## Problem description
In the records that follow, show each line where the word "receptance" is present.

Collected data entries:
== Segment start ==

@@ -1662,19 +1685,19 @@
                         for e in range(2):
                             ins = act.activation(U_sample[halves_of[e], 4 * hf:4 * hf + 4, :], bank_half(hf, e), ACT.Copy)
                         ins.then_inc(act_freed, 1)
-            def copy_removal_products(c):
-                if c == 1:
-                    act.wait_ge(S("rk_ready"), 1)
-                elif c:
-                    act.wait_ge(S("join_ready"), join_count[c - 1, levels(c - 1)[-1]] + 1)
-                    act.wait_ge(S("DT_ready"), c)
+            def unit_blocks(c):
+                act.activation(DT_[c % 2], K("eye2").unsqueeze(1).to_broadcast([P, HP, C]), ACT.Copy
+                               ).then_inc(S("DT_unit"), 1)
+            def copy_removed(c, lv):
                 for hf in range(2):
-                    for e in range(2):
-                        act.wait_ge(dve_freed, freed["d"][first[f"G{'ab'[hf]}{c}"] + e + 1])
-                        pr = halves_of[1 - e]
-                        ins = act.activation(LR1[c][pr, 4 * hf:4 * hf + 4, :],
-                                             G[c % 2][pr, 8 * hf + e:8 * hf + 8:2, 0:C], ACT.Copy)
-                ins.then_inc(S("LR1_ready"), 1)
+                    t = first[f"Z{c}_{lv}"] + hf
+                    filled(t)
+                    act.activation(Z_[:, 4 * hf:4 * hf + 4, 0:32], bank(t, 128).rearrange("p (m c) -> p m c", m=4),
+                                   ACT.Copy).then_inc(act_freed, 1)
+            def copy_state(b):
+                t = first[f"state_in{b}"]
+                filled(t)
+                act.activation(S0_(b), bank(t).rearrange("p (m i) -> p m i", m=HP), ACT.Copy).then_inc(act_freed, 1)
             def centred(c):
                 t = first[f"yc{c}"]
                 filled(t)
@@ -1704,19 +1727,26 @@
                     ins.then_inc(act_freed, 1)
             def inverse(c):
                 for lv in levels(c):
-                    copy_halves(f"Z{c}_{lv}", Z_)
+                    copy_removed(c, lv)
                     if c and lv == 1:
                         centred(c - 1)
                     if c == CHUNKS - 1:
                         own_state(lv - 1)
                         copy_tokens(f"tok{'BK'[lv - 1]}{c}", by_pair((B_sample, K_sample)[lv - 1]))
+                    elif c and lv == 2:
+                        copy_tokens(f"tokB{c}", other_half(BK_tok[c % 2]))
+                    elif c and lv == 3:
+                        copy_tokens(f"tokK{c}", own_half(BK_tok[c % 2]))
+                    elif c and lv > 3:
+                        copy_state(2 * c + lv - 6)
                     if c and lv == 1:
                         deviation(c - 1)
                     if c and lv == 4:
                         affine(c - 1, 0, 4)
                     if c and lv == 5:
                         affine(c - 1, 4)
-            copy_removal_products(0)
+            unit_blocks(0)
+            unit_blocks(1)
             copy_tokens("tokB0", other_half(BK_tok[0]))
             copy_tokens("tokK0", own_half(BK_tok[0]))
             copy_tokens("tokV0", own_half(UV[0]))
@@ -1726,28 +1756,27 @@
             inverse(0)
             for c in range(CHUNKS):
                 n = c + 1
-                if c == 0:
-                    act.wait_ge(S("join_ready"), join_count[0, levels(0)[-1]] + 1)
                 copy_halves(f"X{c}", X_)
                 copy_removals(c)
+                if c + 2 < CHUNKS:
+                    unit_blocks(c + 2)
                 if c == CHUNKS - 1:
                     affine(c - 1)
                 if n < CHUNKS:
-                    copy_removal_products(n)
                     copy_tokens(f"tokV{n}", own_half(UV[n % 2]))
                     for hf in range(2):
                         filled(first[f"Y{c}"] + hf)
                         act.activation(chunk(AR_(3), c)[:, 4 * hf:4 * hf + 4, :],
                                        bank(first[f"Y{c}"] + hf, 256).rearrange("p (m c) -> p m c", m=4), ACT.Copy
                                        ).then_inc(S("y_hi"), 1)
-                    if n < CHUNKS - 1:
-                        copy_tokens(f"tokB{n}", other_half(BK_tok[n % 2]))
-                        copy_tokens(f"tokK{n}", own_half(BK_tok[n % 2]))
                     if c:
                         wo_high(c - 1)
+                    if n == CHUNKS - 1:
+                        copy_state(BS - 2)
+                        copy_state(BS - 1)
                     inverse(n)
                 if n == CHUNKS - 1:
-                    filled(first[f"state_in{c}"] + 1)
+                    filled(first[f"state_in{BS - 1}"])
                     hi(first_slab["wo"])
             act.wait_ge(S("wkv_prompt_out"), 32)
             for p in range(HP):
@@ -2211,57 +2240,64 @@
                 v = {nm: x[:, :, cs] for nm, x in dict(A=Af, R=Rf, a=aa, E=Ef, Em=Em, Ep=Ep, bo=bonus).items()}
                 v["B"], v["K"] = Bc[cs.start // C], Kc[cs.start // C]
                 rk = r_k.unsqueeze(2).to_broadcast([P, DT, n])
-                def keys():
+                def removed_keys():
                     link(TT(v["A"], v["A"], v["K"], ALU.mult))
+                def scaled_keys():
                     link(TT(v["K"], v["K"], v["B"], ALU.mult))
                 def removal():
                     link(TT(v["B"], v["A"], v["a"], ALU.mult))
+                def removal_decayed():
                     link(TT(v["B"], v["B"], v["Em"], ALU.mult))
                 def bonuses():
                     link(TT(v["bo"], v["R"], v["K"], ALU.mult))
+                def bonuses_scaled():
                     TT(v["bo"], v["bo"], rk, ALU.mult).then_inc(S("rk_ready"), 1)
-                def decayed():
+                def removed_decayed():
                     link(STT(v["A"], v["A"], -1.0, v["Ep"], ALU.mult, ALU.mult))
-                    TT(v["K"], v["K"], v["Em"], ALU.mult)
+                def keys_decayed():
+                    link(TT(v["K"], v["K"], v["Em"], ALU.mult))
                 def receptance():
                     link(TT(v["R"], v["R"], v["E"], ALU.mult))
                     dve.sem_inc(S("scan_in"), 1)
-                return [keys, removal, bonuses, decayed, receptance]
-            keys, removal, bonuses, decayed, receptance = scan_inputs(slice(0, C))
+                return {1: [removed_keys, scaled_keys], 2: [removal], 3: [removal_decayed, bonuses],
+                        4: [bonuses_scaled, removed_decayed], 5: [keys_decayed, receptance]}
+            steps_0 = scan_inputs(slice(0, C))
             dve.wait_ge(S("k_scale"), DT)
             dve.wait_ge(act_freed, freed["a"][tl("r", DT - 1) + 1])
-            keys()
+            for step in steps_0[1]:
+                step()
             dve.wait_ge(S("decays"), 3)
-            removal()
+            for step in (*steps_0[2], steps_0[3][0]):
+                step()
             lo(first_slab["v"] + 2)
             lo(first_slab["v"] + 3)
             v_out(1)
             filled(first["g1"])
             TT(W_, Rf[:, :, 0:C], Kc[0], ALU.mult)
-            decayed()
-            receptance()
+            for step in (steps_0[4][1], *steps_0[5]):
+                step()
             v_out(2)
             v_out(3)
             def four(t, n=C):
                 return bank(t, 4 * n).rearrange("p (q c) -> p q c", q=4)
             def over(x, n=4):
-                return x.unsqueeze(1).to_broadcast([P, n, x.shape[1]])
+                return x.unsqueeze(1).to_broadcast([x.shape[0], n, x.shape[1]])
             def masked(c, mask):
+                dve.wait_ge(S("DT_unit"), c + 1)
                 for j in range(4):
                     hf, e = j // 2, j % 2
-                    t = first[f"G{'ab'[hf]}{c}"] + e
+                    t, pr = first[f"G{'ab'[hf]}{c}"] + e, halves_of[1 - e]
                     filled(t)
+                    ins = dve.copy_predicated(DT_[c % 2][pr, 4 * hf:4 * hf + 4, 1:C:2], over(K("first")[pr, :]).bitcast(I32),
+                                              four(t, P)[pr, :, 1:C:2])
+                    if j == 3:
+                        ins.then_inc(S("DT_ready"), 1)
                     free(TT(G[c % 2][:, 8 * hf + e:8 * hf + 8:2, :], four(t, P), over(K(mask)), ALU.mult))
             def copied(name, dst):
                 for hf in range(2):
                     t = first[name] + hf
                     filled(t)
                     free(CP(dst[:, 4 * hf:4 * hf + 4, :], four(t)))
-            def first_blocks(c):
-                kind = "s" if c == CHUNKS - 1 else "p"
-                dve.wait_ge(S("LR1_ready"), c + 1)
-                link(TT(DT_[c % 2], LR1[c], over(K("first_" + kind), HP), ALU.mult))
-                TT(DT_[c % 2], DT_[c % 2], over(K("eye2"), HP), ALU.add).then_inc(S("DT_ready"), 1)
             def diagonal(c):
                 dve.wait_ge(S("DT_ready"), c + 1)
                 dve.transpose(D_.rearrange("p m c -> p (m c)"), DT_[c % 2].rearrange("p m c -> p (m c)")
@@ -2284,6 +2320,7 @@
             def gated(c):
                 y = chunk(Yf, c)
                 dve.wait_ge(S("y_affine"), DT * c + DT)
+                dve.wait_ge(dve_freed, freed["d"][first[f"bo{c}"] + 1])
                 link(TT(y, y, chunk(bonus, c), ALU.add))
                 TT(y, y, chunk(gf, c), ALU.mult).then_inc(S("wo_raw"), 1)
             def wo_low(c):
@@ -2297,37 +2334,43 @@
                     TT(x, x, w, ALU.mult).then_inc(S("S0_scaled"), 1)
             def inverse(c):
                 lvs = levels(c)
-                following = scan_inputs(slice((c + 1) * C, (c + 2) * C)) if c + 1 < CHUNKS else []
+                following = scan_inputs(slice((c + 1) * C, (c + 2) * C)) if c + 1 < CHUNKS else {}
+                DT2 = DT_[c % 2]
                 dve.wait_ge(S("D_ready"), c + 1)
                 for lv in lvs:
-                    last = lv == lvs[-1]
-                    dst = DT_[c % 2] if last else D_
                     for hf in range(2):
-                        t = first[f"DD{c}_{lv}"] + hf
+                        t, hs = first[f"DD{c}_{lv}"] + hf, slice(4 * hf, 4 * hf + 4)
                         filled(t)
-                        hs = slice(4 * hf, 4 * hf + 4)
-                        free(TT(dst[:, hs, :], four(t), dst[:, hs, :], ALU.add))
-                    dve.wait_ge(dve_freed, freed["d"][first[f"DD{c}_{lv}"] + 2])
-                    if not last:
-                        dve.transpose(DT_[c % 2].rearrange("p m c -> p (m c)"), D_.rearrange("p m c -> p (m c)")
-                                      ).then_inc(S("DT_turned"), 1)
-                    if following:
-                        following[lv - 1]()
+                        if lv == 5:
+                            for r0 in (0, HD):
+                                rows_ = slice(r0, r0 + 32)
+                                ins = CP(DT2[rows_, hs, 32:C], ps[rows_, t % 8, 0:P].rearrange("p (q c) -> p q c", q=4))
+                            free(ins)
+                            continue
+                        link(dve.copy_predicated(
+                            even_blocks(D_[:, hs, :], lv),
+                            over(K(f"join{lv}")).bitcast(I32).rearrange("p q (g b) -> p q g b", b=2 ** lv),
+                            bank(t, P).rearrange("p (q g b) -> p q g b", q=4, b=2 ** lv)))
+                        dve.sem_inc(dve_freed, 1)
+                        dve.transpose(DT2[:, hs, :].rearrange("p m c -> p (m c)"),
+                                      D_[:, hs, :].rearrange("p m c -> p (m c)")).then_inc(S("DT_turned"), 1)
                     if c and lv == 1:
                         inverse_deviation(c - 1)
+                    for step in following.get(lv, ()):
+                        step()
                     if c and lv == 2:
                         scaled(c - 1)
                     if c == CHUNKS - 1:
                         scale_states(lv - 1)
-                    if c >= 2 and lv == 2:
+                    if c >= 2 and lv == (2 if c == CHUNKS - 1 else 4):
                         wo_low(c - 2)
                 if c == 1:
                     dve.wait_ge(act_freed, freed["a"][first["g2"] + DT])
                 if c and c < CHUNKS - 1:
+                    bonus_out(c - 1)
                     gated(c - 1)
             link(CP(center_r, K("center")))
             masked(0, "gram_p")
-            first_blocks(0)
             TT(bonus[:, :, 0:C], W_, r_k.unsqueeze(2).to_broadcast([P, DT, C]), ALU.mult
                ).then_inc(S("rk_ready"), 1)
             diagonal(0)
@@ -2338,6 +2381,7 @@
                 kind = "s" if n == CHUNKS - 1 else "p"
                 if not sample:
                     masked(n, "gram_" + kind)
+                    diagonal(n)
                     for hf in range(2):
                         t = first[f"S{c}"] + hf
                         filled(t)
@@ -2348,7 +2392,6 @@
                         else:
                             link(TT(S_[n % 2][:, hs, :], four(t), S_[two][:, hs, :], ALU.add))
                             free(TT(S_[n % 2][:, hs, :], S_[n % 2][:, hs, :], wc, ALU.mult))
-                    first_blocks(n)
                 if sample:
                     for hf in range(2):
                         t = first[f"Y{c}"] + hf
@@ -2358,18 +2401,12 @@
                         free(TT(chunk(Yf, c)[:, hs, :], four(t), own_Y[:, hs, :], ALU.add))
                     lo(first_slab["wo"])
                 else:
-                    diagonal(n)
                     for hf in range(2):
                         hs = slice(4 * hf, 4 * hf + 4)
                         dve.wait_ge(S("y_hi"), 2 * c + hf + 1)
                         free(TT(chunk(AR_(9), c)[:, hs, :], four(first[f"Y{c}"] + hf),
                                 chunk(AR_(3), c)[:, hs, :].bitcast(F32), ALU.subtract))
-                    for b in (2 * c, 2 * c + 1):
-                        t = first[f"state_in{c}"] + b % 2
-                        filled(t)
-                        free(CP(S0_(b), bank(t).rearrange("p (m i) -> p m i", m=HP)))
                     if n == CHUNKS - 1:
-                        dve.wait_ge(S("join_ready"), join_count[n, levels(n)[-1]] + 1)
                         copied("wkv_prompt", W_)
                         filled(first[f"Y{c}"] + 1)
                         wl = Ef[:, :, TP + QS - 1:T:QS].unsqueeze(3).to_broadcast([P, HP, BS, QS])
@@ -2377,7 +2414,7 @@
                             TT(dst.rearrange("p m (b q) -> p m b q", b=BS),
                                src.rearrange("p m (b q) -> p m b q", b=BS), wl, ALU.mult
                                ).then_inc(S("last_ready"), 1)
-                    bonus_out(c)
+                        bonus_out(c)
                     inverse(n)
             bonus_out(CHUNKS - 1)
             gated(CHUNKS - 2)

== Segment end ==

## Exercise answer
                 def receptance():
-                return [keys, removal, bonuses, decayed, receptance]
-            keys, removal, bonuses, decayed, receptance = scan_inputs(slice(0, C))
+                        4: [bonuses_scaled, removed_decayed], 5: [keys_decayed, receptance]}
-            receptance()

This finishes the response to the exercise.